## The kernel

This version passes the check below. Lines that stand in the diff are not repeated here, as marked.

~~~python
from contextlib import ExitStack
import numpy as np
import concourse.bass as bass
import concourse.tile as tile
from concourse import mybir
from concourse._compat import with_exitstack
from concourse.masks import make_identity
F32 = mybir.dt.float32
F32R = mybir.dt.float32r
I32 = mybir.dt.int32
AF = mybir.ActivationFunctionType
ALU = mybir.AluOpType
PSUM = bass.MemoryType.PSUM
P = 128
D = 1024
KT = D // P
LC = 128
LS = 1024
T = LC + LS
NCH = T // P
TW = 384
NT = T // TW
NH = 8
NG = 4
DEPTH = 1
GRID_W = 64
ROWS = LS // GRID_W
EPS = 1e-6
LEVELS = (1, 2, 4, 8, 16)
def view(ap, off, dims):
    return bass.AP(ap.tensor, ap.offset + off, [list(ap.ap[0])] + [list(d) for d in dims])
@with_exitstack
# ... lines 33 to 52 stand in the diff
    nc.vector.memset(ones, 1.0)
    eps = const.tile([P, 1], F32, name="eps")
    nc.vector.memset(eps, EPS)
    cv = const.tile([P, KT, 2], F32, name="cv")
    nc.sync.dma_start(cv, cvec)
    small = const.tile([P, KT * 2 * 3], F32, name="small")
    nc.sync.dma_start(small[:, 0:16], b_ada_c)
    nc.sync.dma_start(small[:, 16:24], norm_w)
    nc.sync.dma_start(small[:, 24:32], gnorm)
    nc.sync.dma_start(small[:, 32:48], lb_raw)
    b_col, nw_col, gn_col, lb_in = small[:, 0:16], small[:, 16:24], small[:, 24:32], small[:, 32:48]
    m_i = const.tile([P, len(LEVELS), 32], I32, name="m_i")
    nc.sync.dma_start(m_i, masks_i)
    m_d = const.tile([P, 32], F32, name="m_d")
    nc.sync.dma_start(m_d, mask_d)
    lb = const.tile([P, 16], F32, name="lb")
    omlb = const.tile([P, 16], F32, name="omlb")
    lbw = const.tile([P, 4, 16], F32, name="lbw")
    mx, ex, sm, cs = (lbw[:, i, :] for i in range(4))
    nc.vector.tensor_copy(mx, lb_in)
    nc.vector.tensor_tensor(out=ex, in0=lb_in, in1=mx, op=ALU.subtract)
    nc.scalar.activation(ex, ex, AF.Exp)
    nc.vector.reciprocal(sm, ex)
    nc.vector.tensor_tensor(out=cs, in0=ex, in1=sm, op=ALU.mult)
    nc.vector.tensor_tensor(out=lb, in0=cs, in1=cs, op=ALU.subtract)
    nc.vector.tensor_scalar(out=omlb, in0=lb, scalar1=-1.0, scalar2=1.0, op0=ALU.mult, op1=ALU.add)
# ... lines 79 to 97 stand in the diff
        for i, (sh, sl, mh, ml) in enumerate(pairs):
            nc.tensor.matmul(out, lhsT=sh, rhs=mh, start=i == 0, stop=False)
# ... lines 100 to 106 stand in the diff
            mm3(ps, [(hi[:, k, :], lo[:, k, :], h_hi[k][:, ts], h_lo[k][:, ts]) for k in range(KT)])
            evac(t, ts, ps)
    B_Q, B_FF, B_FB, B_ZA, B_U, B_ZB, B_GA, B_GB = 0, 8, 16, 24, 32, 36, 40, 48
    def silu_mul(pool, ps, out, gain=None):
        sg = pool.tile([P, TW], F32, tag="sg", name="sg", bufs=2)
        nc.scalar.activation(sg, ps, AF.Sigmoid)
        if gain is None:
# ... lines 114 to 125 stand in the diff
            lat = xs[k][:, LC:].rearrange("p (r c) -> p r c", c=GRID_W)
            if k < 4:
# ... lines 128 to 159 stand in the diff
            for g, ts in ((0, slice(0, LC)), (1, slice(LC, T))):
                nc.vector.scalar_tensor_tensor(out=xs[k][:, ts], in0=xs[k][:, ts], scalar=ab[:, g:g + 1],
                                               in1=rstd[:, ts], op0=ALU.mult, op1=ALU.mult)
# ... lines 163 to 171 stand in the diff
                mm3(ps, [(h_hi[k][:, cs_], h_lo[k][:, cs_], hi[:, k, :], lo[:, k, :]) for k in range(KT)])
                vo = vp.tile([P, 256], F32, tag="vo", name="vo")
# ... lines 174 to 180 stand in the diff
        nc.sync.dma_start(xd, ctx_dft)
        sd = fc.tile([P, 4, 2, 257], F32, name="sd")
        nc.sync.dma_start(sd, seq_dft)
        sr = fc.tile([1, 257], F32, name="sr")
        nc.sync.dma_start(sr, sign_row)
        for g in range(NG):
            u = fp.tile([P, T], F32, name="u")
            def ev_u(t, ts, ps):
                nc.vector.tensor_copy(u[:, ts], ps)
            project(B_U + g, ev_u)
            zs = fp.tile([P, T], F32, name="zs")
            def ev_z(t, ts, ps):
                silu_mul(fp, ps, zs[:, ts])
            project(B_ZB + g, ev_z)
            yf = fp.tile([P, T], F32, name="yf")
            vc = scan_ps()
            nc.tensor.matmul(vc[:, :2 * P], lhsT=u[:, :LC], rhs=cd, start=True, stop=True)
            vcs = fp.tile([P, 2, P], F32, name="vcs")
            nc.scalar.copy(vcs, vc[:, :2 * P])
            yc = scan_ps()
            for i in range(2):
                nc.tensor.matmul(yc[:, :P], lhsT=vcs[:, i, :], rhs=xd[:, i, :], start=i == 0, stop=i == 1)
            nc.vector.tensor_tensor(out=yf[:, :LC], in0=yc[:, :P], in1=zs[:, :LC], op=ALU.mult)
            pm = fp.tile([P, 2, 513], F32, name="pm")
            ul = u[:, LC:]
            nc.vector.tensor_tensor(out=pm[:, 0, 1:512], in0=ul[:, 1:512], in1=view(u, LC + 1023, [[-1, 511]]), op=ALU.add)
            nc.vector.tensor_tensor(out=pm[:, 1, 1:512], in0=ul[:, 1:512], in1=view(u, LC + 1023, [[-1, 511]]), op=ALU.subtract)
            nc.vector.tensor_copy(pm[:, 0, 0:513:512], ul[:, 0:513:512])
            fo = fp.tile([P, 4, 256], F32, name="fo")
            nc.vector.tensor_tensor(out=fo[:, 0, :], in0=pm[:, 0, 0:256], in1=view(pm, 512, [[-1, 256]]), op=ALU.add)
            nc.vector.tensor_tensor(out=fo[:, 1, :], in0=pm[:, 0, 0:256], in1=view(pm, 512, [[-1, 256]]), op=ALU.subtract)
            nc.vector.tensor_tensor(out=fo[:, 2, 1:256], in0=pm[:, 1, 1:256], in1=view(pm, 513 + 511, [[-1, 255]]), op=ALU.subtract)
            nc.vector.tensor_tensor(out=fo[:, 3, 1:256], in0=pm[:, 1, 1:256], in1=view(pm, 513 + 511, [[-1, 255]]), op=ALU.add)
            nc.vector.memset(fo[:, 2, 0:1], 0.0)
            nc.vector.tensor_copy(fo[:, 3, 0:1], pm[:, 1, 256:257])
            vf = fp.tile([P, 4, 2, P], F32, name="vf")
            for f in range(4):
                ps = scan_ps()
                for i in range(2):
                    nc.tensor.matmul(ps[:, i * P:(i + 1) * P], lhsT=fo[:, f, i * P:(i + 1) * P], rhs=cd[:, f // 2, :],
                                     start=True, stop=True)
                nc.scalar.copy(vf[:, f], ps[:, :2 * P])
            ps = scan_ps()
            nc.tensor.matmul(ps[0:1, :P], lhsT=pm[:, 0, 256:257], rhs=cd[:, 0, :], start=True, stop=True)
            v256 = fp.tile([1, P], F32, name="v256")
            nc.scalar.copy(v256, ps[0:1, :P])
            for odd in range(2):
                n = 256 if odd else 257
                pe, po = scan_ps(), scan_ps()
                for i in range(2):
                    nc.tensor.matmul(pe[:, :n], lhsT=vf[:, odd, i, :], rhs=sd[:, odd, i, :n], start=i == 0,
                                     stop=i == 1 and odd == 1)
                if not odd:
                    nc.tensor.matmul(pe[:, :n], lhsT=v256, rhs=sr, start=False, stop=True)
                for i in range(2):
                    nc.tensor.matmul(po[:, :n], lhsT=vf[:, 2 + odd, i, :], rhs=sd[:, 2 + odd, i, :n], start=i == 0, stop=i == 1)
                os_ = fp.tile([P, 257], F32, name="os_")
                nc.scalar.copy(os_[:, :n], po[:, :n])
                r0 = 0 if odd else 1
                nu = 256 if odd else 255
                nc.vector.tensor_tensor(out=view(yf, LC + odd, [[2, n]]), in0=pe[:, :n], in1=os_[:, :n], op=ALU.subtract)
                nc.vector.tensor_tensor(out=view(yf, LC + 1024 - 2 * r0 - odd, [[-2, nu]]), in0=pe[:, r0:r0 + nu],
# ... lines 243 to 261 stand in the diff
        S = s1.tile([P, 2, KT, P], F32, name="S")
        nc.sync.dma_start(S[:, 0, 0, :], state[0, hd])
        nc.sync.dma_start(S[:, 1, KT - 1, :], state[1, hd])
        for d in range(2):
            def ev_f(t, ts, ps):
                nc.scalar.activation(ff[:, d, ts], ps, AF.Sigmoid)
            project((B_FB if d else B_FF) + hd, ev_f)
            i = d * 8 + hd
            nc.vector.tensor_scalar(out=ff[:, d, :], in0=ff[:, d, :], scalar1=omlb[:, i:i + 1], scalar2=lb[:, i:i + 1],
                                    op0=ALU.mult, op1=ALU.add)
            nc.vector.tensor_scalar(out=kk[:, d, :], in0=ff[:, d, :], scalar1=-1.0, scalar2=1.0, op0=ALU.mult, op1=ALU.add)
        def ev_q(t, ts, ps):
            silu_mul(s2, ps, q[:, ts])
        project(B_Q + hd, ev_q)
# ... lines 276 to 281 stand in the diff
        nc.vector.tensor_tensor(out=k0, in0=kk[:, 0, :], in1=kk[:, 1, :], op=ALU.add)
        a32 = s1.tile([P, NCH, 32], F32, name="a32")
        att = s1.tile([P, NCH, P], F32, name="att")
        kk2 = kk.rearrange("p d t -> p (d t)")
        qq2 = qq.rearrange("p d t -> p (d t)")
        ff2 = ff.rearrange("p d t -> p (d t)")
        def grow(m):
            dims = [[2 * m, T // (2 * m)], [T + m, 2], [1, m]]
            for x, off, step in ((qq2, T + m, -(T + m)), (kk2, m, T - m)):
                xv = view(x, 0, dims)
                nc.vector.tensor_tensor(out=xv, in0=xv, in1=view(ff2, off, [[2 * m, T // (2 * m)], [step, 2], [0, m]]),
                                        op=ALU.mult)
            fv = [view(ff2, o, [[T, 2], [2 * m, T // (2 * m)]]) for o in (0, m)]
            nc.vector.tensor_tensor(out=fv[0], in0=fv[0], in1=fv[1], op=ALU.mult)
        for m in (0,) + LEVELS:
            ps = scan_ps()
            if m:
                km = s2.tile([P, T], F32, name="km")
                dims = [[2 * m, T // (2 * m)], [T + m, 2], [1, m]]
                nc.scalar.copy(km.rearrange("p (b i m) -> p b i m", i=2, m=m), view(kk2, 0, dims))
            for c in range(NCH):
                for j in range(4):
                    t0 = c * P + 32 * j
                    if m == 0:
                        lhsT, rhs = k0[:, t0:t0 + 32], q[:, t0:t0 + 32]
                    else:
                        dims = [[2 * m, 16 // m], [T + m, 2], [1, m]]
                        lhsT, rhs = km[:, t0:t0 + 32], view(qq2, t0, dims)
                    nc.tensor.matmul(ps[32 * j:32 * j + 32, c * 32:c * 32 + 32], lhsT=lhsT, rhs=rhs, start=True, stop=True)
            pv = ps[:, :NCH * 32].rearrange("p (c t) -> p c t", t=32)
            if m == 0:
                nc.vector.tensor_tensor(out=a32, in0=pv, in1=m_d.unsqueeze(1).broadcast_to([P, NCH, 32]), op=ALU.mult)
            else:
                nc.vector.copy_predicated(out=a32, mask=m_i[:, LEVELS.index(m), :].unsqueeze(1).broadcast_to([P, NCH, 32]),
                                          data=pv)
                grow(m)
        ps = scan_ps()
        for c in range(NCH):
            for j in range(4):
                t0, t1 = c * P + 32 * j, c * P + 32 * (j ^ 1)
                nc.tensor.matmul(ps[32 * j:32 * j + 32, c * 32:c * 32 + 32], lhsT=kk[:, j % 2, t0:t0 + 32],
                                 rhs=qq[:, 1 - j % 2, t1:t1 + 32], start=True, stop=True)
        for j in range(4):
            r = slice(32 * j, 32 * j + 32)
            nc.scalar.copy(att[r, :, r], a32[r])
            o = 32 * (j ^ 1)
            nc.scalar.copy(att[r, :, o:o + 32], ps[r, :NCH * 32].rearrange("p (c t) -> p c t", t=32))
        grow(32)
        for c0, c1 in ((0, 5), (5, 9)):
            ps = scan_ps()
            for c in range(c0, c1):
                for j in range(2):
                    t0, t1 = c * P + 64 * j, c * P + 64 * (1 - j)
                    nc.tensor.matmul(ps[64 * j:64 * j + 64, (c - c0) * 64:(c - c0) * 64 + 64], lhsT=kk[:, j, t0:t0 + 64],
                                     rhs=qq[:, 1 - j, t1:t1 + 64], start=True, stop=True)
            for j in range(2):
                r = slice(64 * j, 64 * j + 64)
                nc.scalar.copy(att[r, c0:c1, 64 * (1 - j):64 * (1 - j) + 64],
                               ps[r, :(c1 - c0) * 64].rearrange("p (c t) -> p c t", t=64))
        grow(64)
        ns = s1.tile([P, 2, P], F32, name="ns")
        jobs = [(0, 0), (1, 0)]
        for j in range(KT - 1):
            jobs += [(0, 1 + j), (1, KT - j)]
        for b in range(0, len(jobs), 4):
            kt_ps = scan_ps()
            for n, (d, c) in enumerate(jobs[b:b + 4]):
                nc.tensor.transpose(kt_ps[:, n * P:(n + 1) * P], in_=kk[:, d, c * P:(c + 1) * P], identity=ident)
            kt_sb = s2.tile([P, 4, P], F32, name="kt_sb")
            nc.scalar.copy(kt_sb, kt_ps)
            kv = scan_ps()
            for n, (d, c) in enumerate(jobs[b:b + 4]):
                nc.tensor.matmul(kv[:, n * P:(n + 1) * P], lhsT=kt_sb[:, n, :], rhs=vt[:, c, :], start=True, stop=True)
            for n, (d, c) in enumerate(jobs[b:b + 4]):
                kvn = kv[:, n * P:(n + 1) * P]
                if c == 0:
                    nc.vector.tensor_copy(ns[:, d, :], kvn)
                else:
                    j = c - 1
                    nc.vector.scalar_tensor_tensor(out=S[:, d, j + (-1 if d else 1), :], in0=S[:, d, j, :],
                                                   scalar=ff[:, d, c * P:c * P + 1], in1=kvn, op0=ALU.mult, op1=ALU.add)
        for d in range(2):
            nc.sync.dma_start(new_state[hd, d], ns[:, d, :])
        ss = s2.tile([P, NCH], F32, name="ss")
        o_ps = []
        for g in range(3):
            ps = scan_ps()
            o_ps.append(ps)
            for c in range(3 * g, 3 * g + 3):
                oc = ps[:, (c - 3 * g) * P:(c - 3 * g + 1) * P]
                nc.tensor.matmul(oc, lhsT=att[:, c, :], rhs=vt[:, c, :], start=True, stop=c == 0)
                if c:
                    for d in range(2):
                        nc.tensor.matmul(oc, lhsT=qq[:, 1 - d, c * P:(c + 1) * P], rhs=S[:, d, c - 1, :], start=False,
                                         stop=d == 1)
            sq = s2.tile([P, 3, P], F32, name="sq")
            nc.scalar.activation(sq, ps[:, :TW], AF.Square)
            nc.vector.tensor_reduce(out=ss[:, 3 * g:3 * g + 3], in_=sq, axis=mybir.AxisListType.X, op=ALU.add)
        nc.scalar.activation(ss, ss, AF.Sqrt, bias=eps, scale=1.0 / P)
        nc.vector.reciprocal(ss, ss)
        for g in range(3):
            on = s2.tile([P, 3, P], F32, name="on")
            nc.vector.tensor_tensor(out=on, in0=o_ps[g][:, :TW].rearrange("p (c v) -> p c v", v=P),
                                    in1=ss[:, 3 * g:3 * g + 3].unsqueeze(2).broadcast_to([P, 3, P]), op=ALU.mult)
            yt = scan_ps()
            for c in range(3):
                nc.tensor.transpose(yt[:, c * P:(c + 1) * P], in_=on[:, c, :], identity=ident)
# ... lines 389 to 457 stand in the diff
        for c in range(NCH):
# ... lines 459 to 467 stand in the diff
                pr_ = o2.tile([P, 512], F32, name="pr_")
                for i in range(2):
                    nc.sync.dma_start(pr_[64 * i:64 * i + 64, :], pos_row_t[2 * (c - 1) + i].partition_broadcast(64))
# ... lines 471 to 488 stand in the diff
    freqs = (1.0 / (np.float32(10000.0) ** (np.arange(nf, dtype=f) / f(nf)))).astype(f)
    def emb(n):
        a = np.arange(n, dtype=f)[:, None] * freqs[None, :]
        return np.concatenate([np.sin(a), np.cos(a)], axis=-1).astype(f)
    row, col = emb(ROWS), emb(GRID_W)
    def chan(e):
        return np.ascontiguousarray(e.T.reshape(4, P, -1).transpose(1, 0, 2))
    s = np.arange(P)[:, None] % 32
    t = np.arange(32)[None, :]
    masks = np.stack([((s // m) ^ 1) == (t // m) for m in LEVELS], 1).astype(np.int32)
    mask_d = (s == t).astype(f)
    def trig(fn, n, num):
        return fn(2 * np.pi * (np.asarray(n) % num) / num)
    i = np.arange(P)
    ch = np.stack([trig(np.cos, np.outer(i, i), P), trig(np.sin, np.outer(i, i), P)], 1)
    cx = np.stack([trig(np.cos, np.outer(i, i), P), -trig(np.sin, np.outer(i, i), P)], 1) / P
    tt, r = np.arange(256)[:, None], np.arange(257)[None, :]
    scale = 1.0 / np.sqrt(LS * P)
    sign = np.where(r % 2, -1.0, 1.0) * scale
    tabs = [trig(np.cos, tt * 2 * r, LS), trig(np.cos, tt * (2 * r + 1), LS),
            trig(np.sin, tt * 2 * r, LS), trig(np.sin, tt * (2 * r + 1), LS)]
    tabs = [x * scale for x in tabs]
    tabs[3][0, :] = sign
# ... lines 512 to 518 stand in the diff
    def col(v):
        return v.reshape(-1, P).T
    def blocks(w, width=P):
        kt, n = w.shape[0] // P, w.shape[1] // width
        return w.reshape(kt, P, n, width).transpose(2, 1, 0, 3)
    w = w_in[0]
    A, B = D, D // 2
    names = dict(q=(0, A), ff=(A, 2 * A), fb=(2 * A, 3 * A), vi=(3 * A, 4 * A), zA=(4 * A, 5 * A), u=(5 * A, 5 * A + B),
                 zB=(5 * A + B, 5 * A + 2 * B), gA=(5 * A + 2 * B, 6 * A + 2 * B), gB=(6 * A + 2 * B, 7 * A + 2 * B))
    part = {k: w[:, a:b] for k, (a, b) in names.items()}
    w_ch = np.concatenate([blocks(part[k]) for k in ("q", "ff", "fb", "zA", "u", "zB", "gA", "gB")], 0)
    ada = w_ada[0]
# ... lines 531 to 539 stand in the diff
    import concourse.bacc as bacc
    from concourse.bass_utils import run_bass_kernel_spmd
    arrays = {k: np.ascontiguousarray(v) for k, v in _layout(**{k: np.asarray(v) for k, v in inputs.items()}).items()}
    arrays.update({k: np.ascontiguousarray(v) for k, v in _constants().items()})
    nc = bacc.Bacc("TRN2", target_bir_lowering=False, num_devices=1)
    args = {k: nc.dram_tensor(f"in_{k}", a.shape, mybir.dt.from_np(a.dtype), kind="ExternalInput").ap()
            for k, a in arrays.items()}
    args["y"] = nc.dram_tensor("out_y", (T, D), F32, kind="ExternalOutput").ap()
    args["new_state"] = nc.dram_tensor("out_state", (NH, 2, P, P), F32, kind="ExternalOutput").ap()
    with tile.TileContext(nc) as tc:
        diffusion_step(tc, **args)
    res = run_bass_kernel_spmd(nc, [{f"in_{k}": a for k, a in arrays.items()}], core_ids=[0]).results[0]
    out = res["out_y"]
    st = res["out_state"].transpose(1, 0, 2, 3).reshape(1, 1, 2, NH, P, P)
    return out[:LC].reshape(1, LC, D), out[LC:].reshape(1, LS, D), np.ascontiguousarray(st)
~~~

==

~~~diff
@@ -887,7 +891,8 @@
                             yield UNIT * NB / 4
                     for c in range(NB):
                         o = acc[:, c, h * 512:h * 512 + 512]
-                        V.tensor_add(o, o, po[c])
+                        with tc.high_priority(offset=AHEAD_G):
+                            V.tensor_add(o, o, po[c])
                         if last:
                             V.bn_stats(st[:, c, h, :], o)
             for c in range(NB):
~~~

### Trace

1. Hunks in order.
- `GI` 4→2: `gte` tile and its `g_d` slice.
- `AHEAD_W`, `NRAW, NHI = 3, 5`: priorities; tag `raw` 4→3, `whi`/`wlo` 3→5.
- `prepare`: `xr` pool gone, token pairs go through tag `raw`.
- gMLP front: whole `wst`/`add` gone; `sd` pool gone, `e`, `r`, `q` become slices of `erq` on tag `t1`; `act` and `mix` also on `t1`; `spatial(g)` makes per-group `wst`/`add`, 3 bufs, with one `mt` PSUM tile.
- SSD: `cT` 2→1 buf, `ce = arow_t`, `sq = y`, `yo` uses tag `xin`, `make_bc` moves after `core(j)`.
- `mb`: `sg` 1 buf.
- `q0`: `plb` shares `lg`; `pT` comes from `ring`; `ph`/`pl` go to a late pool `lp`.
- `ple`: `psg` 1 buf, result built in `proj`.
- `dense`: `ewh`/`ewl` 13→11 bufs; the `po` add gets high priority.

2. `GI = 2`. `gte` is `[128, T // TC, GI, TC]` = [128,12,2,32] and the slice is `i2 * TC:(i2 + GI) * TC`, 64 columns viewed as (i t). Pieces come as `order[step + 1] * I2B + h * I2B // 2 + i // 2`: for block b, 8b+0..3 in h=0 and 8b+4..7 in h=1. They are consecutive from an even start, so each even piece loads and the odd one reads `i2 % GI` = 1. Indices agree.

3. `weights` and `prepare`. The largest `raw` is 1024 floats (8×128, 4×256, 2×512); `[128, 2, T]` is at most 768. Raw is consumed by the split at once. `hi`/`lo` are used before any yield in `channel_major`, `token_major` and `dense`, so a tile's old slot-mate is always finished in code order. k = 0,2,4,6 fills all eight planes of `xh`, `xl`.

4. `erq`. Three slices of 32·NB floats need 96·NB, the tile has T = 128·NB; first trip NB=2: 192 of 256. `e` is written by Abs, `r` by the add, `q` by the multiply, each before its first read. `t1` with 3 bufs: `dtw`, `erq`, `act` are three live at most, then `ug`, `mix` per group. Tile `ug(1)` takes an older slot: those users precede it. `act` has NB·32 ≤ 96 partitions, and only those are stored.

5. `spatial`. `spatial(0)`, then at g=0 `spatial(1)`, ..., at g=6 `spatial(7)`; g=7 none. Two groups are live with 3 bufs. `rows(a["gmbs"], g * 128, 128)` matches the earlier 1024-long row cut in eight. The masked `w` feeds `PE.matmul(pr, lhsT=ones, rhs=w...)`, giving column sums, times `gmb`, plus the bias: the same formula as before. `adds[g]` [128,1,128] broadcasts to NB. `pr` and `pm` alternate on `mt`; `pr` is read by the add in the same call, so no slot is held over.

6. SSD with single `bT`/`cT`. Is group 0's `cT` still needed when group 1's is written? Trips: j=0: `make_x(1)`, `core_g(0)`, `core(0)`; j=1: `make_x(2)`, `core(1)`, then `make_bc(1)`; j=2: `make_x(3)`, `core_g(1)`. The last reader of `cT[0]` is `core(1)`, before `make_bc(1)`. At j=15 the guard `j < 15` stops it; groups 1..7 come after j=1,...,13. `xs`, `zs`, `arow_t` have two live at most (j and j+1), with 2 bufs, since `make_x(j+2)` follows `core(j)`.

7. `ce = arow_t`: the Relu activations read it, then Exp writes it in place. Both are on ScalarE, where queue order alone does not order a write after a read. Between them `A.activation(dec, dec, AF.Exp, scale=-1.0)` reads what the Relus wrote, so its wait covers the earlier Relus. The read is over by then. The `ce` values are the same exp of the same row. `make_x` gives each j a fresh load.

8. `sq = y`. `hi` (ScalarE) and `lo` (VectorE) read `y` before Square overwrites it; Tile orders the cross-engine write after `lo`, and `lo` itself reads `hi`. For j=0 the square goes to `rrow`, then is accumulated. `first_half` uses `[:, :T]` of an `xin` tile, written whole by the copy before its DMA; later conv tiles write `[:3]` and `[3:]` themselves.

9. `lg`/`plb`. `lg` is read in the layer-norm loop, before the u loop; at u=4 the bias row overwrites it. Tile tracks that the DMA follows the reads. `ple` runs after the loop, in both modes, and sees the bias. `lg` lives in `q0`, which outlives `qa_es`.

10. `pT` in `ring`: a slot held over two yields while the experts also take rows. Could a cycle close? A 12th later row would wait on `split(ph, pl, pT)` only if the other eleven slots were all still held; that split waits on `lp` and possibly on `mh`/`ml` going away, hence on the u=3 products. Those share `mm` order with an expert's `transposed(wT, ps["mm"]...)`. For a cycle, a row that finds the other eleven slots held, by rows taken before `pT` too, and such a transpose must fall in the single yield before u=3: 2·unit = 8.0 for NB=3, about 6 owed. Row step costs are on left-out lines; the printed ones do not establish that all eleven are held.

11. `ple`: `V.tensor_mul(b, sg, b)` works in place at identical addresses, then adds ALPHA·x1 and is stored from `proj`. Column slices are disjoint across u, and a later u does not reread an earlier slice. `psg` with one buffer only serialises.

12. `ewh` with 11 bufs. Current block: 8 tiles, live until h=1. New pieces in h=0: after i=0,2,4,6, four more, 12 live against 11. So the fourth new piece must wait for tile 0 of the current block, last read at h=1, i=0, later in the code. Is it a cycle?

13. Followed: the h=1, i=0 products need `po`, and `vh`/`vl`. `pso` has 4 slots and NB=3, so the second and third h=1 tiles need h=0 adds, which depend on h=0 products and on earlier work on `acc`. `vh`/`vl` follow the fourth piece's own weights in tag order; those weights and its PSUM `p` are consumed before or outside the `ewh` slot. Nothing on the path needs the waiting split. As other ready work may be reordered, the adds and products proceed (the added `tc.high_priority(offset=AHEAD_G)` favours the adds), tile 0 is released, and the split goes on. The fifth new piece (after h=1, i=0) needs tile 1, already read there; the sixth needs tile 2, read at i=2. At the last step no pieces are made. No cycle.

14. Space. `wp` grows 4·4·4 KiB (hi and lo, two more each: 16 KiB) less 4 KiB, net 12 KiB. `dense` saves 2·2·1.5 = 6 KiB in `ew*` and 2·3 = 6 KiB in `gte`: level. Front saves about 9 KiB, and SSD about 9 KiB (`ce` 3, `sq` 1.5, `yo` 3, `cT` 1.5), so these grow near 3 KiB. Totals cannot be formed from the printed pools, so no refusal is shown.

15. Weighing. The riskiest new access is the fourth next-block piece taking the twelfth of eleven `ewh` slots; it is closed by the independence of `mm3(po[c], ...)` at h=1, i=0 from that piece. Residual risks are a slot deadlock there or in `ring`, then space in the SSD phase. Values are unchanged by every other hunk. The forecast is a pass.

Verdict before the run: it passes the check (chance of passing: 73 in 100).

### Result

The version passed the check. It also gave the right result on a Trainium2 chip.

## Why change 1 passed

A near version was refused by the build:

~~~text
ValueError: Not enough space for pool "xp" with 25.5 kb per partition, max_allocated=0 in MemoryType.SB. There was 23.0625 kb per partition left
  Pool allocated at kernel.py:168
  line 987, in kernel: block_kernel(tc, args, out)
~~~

* _Task directions_: The word "gone" is the filter: copy every line of the listing above that contains it.

* _Written response_:
- `prepare`: `xr` pool gone, token pairs go through tag `raw`.
- gMLP front: whole `wst`/`add` gone; `sd` pool gone, `e`, `r`, `q` become slices of `erq` on tag `t1`; `act` and `mix` also on `t1`; `spatial(g)` makes per-group `wst`/`add`, 3 bufs, with one `mt` PSUM tile.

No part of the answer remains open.